Exercise description:
Which lines of the records below contain the word "together"? Report each of them in full.

#### Task data

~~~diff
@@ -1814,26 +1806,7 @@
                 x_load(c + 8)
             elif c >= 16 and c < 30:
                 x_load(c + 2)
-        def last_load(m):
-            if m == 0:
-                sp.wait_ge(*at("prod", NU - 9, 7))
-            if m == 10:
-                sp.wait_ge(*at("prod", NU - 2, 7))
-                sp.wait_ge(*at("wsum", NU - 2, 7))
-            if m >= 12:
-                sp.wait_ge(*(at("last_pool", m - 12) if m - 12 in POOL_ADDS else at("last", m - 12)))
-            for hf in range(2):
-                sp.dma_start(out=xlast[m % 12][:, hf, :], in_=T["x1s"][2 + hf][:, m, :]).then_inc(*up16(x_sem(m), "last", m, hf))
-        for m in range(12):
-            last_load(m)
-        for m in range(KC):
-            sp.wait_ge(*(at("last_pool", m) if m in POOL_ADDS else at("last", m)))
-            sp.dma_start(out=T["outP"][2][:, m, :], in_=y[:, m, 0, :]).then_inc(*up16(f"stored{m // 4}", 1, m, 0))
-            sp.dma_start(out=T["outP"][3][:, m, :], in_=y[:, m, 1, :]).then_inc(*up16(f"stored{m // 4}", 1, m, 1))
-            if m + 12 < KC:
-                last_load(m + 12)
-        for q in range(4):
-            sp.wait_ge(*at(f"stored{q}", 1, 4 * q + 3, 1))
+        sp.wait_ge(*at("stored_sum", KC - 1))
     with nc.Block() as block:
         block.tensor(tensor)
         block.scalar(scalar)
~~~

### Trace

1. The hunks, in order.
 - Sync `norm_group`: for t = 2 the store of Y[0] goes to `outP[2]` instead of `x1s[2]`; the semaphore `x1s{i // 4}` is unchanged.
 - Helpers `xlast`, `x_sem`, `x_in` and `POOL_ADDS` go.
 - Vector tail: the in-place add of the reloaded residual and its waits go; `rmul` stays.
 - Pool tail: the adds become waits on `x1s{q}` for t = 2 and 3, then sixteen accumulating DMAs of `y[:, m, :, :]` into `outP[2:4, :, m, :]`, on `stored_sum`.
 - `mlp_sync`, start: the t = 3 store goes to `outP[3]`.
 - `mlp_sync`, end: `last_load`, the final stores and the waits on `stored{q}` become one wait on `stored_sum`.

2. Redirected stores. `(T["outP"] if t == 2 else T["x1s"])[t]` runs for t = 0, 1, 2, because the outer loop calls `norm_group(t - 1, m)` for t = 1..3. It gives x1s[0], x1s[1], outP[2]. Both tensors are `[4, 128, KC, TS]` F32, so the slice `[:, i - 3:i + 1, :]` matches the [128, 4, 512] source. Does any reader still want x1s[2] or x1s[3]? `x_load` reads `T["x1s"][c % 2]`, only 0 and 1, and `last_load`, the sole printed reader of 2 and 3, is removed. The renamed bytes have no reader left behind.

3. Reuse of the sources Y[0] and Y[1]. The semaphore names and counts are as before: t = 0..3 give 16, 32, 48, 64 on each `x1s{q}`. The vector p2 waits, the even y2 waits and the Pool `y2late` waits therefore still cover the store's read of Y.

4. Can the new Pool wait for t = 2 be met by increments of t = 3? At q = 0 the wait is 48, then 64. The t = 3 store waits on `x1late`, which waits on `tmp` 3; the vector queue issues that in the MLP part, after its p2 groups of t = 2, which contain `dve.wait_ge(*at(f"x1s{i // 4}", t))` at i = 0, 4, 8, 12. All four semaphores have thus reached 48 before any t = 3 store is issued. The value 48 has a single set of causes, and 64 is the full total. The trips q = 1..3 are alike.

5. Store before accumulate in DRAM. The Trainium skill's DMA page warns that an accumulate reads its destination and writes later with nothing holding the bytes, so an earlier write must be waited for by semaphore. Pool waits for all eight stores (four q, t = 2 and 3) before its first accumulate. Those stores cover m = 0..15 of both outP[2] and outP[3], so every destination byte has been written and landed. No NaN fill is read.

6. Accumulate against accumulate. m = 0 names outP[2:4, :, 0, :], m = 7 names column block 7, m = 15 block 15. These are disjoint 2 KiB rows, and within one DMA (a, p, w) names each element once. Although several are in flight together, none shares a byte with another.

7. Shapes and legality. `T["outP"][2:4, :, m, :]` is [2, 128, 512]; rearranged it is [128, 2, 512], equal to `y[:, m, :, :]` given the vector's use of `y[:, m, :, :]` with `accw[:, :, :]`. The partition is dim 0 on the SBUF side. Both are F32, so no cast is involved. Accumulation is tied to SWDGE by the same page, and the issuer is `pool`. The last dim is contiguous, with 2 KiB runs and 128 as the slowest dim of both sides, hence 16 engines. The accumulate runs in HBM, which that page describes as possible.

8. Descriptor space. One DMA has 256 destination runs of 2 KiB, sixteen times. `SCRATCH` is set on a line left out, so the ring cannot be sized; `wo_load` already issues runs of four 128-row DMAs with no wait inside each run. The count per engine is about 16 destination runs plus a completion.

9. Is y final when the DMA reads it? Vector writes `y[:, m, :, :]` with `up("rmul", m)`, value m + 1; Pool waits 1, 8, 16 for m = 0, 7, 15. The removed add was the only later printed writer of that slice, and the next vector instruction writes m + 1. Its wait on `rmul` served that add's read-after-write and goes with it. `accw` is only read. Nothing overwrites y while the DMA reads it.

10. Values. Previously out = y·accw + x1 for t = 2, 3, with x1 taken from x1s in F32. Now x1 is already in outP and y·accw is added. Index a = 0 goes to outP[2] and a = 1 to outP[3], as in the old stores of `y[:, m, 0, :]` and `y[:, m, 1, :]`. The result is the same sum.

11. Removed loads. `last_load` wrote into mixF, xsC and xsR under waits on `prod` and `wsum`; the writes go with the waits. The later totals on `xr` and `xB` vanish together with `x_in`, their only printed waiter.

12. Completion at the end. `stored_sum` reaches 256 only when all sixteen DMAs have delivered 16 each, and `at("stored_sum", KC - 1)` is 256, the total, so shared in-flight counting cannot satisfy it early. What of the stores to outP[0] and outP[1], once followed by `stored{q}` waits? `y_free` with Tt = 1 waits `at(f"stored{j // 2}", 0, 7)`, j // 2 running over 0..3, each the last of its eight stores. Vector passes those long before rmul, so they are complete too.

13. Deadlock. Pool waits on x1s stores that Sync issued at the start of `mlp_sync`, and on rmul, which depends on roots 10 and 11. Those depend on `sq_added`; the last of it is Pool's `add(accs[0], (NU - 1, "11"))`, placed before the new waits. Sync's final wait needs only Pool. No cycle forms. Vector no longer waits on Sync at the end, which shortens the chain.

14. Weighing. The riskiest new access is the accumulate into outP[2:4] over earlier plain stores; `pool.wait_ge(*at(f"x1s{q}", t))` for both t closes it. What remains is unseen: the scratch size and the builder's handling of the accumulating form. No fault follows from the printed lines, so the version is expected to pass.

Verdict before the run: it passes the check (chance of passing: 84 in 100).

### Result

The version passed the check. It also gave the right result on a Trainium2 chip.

########

Task answer:
6. Accumulate against accumulate. m = 0 names outP[2:4, :, 0, :], m = 7 names column block 7, m = 15 block 15. These are disjoint 2 KiB rows, and within one DMA (a, p, w) names each element once. Although several are in flight together, none shares a byte with another.
11. Removed loads. `last_load` wrote into mixF, xsC and xsR under waits on `prod` and `wsum`; the writes go with the waits. The later totals on `xr` and `xB` vanish together with `x_in`, their only printed waiter.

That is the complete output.